EXERCISE INSTRUCTIONS
Line by line, return the material below exactly as it reads.

GIVEN DATA

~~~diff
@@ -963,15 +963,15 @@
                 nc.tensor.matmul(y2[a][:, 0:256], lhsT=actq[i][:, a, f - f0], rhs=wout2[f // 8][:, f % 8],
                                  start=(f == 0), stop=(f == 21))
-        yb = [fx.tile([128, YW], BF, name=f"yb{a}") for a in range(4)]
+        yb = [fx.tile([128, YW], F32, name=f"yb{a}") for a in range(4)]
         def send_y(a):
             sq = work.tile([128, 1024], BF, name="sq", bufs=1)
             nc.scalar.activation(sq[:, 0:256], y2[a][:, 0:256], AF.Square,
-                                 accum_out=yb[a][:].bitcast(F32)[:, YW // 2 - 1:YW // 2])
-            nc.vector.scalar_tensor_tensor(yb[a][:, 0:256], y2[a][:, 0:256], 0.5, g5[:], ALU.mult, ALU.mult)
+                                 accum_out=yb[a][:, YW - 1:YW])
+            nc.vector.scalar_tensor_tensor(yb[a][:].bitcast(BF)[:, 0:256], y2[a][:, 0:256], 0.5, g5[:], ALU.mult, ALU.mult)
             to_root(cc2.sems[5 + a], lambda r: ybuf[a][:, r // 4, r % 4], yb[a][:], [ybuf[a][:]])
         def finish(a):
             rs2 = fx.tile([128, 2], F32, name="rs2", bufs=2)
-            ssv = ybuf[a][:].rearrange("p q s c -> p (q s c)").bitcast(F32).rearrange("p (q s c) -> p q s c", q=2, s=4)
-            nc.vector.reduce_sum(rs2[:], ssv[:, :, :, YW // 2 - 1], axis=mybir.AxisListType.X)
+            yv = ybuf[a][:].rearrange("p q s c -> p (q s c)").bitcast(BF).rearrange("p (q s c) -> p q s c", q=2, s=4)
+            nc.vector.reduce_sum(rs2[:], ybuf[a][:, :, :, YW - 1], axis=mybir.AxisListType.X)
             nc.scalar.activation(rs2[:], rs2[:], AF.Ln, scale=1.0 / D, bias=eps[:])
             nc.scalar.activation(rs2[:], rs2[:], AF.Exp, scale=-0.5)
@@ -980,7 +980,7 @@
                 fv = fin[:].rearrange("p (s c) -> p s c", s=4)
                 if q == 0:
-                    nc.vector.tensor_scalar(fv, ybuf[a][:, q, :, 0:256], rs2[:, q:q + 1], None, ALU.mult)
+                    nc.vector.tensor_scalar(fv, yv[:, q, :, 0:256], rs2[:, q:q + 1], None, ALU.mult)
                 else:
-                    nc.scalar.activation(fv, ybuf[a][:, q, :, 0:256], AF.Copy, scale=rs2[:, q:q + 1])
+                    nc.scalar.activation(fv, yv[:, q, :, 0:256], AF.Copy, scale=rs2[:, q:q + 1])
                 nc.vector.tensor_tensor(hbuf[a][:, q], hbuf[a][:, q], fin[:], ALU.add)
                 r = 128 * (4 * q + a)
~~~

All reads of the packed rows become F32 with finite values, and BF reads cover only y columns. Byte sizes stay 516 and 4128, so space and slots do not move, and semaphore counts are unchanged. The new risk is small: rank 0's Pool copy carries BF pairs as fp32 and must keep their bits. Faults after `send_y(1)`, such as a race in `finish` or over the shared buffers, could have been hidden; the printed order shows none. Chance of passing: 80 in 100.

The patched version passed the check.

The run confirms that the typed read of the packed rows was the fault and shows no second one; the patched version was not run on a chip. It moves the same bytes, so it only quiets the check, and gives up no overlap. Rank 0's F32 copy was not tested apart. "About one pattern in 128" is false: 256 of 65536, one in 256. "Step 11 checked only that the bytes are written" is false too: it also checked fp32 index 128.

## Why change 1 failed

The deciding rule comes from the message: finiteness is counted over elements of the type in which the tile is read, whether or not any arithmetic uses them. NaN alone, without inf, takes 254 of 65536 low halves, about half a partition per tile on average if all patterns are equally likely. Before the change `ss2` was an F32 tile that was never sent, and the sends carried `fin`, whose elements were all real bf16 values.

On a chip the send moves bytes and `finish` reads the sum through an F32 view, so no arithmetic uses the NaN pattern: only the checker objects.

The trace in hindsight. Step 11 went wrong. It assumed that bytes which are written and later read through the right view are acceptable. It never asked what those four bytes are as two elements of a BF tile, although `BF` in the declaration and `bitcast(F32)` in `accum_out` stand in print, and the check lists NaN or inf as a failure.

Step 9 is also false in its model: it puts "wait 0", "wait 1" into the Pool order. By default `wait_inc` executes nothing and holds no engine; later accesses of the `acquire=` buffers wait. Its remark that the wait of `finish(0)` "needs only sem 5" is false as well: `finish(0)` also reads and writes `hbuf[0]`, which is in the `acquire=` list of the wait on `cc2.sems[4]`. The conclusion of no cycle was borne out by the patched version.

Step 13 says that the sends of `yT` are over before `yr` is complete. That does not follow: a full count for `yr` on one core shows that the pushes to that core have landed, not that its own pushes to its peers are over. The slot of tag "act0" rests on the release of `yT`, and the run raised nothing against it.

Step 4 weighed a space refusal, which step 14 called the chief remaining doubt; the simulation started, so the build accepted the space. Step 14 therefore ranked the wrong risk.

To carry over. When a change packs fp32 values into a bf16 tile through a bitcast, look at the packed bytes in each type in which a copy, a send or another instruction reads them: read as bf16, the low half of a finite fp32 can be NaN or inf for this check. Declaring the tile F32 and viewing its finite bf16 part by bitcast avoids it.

RESPONSE
~~~diff
@@ -963,15 +963,15 @@
                 nc.tensor.matmul(y2[a][:, 0:256], lhsT=actq[i][:, a, f - f0], rhs=wout2[f // 8][:, f % 8],
                                  start=(f == 0), stop=(f == 21))
-        yb = [fx.tile([128, YW], BF, name=f"yb{a}") for a in range(4)]
+        yb = [fx.tile([128, YW], F32, name=f"yb{a}") for a in range(4)]
         def send_y(a):
             sq = work.tile([128, 1024], BF, name="sq", bufs=1)
             nc.scalar.activation(sq[:, 0:256], y2[a][:, 0:256], AF.Square,
-                                 accum_out=yb[a][:].bitcast(F32)[:, YW // 2 - 1:YW // 2])
-            nc.vector.scalar_tensor_tensor(yb[a][:, 0:256], y2[a][:, 0:256], 0.5, g5[:], ALU.mult, ALU.mult)
+                                 accum_out=yb[a][:, YW - 1:YW])
+            nc.vector.scalar_tensor_tensor(yb[a][:].bitcast(BF)[:, 0:256], y2[a][:, 0:256], 0.5, g5[:], ALU.mult, ALU.mult)
             to_root(cc2.sems[5 + a], lambda r: ybuf[a][:, r // 4, r % 4], yb[a][:], [ybuf[a][:]])
         def finish(a):
             rs2 = fx.tile([128, 2], F32, name="rs2", bufs=2)
-            ssv = ybuf[a][:].rearrange("p q s c -> p (q s c)").bitcast(F32).rearrange("p (q s c) -> p q s c", q=2, s=4)
-            nc.vector.reduce_sum(rs2[:], ssv[:, :, :, YW // 2 - 1], axis=mybir.AxisListType.X)
+            yv = ybuf[a][:].rearrange("p q s c -> p (q s c)").bitcast(BF).rearrange("p (q s c) -> p q s c", q=2, s=4)
+            nc.vector.reduce_sum(rs2[:], ybuf[a][:, :, :, YW - 1], axis=mybir.AxisListType.X)
             nc.scalar.activation(rs2[:], rs2[:], AF.Ln, scale=1.0 / D, bias=eps[:])
             nc.scalar.activation(rs2[:], rs2[:], AF.Exp, scale=-0.5)
@@ -980,7 +980,7 @@
                 fv = fin[:].rearrange("p (s c) -> p s c", s=4)
                 if q == 0:
-                    nc.vector.tensor_scalar(fv, ybuf[a][:, q, :, 0:256], rs2[:, q:q + 1], None, ALU.mult)
+                    nc.vector.tensor_scalar(fv, yv[:, q, :, 0:256], rs2[:, q:q + 1], None, ALU.mult)
                 else:
-                    nc.scalar.activation(fv, ybuf[a][:, q, :, 0:256], AF.Copy, scale=rs2[:, q:q + 1])
+                    nc.scalar.activation(fv, yv[:, q, :, 0:256], AF.Copy, scale=rs2[:, q:q + 1])
                 nc.vector.tensor_tensor(hbuf[a][:, q], hbuf[a][:, q], fin[:], ALU.add)
                 r = 128 * (4 * q + a)
~~~

All reads of the packed rows become F32 with finite values, and BF reads cover only y columns. Byte sizes stay 516 and 4128, so space and slots do not move, and semaphore counts are unchanged. The new risk is small: rank 0's Pool copy carries BF pairs as fp32 and must keep their bits. Faults after `send_y(1)`, such as a race in `finish` or over the shared buffers, could have been hidden; the printed order shows none. Chance of passing: 80 in 100.

The patched version passed the check.

The run confirms that the typed read of the packed rows was the fault and shows no second one; the patched version was not run on a chip. It moves the same bytes, so it only quiets the check, and gives up no overlap. Rank 0's F32 copy was not tested apart. "About one pattern in 128" is false: 256 of 65536, one in 256. "Step 11 checked only that the bytes are written" is false too: it also checked fp32 index 128.

## Why change 1 failed

The deciding rule comes from the message: finiteness is counted over elements of the type in which the tile is read, whether or not any arithmetic uses them. NaN alone, without inf, takes 254 of 65536 low halves, about half a partition per tile on average if all patterns are equally likely. Before the change `ss2` was an F32 tile that was never sent, and the sends carried `fin`, whose elements were all real bf16 values.

On a chip the send moves bytes and `finish` reads the sum through an F32 view, so no arithmetic uses the NaN pattern: only the checker objects.

The trace in hindsight. Step 11 went wrong. It assumed that bytes which are written and later read through the right view are acceptable. It never asked what those four bytes are as two elements of a BF tile, although `BF` in the declaration and `bitcast(F32)` in `accum_out` stand in print, and the check lists NaN or inf as a failure.

Step 9 is also false in its model: it puts "wait 0", "wait 1" into the Pool order. By default `wait_inc` executes nothing and holds no engine; later accesses of the `acquire=` buffers wait. Its remark that the wait of `finish(0)` "needs only sem 5" is false as well: `finish(0)` also reads and writes `hbuf[0]`, which is in the `acquire=` list of the wait on `cc2.sems[4]`. The conclusion of no cycle was borne out by the patched version.

Step 13 says that the sends of `yT` are over before `yr` is complete. That does not follow: a full count for `yr` on one core shows that the pushes to that core have landed, not that its own pushes to its peers are over. The slot of tag "act0" rests on the release of `yT`, and the run raised nothing against it.

Step 4 weighed a space refusal, which step 14 called the chief remaining doubt; the simulation started, so the build accepted the space. Step 14 therefore ranked the wrong risk.

To carry over. When a change packs fp32 values into a bf16 tile through a bitcast, look at the packed bytes in each type in which a copy, a send or another instruction reads them: read as bf16, the low half of a finite fp32 can be NaN or inf for this check. Declaring the tile F32 and viewing its finite bf16 part by bitcast avoids it.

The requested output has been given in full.